• _TASK INSTRUCTIONS_
Each line containing the string "before" should be copied out of the entries.

╭─ EXERCISE INPUT

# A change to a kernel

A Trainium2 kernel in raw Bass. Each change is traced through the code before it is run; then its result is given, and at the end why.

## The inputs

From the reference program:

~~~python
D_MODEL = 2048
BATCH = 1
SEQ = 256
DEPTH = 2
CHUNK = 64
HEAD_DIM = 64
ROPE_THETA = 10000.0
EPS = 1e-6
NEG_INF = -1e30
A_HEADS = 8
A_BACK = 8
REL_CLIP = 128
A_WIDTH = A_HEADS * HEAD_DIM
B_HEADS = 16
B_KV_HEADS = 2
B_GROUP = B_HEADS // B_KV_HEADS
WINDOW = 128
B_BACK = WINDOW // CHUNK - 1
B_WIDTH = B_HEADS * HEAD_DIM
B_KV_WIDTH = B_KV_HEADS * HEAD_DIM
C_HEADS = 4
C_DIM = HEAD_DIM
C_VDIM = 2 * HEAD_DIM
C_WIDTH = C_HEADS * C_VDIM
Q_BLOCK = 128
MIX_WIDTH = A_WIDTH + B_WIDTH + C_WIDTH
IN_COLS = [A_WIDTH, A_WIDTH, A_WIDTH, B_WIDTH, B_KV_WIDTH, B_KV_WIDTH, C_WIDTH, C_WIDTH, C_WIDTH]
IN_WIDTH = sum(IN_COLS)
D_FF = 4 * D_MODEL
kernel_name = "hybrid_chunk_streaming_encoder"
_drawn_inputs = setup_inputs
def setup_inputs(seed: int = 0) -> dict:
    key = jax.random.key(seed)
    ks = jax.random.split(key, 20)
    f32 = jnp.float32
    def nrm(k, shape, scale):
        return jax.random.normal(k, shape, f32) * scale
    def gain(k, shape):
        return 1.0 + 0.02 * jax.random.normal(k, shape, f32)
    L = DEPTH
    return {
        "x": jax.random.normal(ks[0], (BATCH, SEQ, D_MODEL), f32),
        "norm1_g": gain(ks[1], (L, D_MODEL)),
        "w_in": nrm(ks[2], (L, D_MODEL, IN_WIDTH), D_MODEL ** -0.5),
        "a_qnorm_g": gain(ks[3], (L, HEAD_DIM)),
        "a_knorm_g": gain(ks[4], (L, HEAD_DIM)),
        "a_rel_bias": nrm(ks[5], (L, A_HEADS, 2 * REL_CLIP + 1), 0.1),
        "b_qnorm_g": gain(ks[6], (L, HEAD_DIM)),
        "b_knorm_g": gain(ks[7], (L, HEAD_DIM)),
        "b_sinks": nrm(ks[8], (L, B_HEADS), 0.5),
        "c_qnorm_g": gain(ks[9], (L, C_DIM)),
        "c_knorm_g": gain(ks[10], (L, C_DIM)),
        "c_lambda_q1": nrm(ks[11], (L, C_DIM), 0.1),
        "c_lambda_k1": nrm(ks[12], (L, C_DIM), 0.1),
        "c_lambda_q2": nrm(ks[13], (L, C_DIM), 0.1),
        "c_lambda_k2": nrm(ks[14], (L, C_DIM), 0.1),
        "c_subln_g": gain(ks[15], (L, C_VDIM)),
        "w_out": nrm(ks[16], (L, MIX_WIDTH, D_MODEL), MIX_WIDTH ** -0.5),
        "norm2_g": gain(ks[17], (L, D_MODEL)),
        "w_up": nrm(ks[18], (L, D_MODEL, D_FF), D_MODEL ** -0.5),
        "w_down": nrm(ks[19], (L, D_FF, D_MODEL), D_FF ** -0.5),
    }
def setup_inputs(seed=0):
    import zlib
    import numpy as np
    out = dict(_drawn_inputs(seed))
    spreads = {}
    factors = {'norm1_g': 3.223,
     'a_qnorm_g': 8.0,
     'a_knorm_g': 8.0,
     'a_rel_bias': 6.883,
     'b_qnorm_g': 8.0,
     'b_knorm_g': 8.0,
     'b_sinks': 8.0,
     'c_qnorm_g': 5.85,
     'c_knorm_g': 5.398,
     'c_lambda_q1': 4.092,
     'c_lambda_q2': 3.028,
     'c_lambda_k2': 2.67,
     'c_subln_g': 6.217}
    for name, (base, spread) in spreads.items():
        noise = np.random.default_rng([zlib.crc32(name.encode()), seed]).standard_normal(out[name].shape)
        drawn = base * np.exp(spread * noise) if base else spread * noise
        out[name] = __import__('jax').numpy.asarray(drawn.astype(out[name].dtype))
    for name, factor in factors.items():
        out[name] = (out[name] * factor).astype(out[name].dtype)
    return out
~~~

╰─
╭─ EXERCISE INPUT

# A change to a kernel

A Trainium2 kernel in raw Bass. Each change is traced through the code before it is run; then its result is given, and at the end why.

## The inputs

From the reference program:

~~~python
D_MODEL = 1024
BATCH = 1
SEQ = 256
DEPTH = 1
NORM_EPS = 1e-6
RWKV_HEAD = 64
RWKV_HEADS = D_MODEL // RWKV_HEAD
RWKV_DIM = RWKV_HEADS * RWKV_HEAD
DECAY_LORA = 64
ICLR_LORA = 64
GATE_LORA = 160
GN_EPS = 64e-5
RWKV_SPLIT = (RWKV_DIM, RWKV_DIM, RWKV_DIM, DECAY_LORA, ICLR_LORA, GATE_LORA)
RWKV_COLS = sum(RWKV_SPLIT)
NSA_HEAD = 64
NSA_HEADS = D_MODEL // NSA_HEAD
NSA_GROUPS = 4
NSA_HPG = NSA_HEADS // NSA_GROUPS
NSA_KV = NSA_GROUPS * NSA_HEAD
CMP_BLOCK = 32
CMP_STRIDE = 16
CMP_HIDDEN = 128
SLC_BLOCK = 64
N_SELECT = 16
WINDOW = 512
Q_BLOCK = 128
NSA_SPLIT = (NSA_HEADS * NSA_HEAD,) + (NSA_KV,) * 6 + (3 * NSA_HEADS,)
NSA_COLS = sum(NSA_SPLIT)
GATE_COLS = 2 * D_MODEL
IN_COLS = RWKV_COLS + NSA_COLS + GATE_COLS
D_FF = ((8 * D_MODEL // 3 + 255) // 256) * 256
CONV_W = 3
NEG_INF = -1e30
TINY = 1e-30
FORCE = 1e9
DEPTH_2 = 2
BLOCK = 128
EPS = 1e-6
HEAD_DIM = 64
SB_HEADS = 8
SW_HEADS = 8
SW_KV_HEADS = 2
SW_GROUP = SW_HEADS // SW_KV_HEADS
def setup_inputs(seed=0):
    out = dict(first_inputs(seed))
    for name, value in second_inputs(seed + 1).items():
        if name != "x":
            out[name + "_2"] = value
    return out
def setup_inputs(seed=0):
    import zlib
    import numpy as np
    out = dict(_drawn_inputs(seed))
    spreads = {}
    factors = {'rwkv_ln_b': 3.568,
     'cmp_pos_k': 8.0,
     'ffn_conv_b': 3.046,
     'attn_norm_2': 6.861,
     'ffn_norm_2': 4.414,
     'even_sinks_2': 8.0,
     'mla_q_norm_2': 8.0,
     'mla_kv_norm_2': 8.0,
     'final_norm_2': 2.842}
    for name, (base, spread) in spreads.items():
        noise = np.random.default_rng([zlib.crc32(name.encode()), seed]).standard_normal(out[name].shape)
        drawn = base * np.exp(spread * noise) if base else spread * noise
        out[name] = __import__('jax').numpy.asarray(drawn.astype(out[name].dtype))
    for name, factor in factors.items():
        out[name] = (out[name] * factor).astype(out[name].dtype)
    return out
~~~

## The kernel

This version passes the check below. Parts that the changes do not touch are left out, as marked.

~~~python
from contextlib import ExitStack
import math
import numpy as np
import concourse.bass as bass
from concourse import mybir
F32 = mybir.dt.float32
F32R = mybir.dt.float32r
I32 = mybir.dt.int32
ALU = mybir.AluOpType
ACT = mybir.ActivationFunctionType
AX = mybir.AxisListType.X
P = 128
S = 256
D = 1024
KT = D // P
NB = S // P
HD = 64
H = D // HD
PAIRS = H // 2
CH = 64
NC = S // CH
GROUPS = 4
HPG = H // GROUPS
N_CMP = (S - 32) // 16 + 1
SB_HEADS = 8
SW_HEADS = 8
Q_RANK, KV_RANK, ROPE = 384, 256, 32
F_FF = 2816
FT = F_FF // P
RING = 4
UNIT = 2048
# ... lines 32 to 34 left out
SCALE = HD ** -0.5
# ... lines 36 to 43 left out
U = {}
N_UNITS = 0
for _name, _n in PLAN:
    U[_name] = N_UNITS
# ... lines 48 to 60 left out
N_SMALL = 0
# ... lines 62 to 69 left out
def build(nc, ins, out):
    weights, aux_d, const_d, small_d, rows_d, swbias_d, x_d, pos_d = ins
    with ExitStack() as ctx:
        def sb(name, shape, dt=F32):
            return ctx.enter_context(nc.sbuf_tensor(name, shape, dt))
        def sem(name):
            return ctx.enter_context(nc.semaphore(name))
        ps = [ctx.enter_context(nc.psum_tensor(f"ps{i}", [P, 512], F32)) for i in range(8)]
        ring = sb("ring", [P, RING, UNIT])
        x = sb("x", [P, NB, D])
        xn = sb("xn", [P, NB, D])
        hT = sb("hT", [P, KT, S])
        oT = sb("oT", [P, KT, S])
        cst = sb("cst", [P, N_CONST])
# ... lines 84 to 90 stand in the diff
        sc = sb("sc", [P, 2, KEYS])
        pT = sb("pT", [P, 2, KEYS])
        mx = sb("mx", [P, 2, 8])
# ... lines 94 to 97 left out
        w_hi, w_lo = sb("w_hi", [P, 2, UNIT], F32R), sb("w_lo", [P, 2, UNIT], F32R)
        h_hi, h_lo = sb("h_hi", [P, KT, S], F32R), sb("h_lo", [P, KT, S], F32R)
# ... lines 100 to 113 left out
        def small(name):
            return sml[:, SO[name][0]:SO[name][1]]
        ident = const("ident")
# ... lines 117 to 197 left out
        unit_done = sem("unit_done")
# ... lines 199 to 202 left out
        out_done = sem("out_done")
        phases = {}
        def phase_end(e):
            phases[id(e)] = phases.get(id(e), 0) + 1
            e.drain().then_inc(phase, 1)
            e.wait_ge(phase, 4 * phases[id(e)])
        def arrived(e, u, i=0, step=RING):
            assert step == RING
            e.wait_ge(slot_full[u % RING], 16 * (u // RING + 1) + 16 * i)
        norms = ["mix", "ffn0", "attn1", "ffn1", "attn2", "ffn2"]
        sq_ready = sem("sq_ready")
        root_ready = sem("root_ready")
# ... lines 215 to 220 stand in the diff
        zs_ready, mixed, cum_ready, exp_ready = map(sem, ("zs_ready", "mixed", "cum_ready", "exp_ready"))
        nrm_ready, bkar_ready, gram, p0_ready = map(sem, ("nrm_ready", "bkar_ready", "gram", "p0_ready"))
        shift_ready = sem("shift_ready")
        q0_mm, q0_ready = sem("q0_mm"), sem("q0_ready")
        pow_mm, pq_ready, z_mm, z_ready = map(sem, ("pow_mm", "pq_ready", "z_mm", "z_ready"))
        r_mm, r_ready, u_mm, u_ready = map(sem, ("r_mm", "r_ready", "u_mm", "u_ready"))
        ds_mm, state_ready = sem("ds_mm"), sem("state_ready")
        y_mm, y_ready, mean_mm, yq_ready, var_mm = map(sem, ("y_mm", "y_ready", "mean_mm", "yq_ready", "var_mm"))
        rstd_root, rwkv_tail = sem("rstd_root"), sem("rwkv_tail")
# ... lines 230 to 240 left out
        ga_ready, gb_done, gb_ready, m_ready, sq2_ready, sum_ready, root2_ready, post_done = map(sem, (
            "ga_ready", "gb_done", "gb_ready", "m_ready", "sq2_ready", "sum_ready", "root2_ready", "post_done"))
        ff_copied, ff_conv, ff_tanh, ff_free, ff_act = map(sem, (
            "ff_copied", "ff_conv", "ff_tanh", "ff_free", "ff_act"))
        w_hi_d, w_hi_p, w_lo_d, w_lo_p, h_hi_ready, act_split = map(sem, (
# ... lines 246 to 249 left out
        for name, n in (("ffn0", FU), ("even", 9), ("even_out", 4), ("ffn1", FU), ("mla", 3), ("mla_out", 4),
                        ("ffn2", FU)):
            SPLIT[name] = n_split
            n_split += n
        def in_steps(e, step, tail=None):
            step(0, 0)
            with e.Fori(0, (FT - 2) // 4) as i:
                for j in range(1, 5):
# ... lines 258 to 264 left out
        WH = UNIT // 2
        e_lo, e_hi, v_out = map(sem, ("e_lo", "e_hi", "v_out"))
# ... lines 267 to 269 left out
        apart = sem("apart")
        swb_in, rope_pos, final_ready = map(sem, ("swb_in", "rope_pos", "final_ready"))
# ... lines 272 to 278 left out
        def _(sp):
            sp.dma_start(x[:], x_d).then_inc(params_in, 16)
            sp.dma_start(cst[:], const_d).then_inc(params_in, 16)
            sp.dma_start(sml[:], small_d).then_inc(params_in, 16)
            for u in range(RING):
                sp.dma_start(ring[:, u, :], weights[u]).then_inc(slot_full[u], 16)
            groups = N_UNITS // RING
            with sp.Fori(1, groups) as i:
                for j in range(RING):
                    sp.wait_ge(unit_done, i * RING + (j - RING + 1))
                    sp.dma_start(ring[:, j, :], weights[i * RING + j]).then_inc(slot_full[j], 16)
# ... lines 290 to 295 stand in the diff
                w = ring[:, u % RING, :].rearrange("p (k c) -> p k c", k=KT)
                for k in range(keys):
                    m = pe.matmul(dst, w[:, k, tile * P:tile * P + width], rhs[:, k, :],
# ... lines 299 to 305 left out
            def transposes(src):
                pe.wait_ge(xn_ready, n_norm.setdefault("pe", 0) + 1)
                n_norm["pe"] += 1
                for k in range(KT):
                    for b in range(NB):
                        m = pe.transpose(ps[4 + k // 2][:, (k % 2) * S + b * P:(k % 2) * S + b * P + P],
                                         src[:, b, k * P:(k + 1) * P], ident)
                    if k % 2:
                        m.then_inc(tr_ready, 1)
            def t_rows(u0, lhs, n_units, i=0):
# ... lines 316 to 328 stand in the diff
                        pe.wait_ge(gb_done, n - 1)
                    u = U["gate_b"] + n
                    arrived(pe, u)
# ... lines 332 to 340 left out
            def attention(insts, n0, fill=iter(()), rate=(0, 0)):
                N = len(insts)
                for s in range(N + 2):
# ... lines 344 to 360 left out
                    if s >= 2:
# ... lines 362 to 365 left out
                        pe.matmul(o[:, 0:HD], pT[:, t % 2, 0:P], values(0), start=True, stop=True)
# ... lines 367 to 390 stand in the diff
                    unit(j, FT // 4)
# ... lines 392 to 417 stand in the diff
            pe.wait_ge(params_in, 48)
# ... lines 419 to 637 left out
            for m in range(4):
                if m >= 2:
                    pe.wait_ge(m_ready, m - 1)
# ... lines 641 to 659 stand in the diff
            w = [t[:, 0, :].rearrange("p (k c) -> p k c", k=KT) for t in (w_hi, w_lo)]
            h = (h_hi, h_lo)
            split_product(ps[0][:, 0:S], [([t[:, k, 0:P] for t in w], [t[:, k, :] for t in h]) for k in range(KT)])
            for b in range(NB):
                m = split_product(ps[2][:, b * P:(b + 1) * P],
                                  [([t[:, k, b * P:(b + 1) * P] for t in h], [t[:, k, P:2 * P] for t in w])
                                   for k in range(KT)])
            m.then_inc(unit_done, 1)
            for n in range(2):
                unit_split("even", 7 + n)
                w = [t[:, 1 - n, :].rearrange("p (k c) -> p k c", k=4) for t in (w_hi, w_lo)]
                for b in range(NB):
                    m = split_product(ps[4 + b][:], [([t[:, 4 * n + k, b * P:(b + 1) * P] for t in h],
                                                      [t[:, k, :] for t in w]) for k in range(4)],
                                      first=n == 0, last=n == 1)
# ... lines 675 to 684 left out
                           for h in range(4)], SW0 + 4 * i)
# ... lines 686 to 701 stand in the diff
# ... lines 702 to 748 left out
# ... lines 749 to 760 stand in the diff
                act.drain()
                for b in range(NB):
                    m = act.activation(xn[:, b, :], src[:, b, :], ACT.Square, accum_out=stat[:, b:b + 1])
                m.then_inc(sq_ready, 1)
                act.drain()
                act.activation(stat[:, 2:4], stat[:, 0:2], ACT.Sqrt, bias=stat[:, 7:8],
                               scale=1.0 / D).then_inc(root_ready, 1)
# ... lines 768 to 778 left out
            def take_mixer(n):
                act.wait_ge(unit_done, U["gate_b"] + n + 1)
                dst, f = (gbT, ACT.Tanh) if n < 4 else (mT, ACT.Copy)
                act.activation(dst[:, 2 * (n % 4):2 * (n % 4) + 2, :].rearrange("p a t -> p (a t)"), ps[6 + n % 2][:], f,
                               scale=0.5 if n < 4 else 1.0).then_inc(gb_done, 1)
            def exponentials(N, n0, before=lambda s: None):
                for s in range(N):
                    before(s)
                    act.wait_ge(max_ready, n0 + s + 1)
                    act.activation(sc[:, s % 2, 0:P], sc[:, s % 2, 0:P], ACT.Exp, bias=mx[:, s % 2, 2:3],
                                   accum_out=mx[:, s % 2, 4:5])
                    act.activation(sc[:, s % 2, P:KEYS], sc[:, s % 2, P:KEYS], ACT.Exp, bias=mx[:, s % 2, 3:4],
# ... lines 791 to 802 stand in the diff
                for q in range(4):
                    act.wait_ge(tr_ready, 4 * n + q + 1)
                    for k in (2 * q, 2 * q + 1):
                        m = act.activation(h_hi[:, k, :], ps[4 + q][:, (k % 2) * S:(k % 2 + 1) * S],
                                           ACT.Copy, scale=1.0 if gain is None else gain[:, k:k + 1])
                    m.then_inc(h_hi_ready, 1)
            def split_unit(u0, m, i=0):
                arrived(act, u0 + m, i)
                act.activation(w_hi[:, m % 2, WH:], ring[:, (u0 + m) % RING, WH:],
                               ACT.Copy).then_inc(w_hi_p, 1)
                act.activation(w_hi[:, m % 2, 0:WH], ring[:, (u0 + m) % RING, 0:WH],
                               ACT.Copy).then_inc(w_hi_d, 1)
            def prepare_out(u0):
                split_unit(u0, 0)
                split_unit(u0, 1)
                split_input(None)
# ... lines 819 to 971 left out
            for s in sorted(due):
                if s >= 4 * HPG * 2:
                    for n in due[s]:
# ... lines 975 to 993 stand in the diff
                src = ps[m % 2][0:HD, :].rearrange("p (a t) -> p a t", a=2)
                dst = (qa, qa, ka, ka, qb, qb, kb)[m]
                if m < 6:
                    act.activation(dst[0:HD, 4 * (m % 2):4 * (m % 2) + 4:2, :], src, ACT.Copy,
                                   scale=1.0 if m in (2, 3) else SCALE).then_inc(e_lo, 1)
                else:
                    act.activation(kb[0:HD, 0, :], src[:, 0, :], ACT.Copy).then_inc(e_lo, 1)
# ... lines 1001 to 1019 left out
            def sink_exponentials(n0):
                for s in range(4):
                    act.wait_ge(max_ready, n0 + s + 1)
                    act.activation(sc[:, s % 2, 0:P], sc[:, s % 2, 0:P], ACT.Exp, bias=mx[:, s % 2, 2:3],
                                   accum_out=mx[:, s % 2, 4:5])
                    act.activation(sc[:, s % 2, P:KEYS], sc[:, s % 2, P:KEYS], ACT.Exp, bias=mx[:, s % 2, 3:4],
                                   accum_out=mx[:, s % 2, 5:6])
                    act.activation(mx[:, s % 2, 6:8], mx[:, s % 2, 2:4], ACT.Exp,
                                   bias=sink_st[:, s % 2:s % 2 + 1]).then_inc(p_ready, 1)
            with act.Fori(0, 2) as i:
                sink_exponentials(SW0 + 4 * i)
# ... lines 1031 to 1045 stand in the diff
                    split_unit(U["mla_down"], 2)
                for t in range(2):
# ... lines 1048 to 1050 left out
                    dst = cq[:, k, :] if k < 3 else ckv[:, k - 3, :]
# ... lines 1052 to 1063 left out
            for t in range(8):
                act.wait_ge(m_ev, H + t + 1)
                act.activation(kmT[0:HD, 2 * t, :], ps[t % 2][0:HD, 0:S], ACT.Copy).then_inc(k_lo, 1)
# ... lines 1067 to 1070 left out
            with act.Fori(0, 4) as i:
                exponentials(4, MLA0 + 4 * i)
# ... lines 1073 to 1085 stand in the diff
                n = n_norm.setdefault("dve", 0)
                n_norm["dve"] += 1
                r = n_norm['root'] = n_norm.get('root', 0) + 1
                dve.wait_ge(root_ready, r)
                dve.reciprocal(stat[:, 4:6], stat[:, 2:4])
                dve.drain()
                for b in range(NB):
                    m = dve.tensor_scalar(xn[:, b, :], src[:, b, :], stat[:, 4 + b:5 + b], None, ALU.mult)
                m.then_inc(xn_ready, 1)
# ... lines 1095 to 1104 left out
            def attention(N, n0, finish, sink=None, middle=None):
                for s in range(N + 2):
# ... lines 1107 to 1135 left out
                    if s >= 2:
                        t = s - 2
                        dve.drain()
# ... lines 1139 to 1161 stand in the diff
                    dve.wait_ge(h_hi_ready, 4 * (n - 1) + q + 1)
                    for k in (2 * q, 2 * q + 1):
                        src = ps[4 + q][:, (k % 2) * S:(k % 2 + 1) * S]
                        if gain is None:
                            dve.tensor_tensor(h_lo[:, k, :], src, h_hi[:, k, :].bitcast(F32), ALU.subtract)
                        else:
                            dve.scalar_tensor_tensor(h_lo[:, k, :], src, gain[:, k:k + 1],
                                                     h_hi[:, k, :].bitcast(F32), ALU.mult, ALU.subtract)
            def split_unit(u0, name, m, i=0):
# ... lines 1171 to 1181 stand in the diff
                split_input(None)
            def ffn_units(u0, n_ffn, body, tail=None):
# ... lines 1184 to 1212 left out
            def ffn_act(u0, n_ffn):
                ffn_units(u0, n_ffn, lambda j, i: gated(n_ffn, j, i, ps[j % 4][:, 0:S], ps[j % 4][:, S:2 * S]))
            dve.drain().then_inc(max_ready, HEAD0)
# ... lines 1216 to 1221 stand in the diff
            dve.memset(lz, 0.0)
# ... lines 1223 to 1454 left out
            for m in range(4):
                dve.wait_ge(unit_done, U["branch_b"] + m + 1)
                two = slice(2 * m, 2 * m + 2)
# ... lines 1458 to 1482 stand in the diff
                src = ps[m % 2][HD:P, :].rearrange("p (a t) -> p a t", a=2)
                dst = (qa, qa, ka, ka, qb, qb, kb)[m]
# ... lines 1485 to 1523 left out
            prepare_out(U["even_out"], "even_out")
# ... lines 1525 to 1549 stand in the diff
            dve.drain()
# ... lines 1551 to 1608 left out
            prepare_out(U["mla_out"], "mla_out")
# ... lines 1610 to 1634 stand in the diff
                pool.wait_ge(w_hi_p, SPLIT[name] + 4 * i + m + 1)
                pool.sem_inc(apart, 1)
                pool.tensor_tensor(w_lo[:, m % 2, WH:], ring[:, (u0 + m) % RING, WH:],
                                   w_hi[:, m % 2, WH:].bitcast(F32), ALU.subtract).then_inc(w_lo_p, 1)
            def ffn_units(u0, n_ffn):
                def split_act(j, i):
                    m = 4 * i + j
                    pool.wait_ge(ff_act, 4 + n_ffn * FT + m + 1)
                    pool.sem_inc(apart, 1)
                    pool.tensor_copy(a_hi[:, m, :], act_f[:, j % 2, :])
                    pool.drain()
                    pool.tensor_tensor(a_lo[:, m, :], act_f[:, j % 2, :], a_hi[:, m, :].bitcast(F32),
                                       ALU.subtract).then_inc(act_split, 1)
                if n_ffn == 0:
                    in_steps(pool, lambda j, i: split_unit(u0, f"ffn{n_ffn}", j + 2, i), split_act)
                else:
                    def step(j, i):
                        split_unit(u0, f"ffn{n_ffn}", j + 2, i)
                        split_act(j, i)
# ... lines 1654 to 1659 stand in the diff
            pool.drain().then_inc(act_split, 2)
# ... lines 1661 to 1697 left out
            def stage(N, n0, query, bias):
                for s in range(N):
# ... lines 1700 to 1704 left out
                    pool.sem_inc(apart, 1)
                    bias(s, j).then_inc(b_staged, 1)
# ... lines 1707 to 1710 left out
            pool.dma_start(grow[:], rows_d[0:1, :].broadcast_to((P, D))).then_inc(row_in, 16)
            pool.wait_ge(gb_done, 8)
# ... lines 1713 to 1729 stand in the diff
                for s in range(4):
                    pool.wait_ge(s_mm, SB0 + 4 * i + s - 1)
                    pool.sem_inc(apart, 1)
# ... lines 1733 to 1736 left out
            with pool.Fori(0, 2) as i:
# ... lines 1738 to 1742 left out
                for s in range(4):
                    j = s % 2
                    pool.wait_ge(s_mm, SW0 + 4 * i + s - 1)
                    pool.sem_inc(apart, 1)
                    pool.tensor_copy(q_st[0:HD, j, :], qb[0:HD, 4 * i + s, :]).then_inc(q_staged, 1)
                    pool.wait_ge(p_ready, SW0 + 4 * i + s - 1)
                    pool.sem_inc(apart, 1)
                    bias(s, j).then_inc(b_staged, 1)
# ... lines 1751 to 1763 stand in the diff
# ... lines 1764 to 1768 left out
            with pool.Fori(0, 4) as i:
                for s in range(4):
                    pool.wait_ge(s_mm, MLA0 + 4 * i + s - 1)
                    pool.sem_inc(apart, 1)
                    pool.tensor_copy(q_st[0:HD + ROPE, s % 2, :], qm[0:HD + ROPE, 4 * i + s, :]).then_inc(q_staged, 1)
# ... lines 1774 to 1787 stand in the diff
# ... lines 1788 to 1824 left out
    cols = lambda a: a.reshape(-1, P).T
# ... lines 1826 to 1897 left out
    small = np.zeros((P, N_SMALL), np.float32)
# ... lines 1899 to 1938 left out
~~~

╰─

• _EXERCISE OUTPUT_
A Trainium2 kernel in raw Bass. Each change is traced through the code before it is run; then its result is given, and at the end why.
A Trainium2 kernel in raw Bass. Each change is traced through the code before it is run; then its result is given, and at the end why.
            def exponentials(N, n0, before=lambda s: None):
                    before(s)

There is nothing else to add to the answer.